Your answer should consist of every line in the records that holds "value".

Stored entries
========================================

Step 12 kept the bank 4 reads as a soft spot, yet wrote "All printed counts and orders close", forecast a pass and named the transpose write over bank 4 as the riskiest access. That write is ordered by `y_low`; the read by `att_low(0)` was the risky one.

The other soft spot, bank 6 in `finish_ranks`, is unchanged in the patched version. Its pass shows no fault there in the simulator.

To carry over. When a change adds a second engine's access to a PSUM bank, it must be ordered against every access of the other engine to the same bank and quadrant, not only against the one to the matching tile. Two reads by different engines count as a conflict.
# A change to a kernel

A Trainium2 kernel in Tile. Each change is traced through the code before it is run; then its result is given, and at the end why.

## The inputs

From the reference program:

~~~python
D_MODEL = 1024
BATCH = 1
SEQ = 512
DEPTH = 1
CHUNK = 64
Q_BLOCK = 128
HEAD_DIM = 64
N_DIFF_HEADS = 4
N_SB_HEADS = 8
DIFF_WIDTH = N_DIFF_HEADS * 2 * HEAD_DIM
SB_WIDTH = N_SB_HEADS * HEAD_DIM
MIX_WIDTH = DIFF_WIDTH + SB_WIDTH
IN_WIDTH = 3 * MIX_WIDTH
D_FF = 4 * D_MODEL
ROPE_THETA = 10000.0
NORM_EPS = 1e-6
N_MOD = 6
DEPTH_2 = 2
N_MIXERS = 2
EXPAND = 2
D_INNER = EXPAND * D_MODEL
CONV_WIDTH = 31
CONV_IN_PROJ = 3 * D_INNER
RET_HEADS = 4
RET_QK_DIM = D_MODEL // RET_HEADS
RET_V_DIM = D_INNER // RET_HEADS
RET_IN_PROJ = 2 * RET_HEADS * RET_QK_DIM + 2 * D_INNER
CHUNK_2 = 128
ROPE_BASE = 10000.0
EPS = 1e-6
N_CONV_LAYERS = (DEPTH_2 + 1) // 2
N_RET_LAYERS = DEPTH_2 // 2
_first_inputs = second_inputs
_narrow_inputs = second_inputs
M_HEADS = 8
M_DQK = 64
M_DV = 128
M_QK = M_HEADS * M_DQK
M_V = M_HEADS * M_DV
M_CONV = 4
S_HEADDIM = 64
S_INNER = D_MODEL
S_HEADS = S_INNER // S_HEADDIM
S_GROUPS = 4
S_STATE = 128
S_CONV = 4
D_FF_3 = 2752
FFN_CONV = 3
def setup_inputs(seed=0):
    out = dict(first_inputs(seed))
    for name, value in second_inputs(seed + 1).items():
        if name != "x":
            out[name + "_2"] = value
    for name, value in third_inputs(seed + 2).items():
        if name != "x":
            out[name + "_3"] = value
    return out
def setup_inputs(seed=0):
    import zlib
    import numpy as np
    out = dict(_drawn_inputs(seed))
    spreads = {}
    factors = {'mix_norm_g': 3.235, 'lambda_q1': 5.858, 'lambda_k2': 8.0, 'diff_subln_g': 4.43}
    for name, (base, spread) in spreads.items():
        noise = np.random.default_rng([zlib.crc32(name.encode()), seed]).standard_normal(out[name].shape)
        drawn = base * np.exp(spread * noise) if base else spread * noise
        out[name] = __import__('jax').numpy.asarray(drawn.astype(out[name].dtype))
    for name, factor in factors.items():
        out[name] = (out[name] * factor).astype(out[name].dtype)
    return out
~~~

========================================

#### Answer to the problem
    for name, value in second_inputs(seed + 1).items():
            out[name + "_2"] = value
    for name, value in third_inputs(seed + 2).items():
            out[name + "_3"] = value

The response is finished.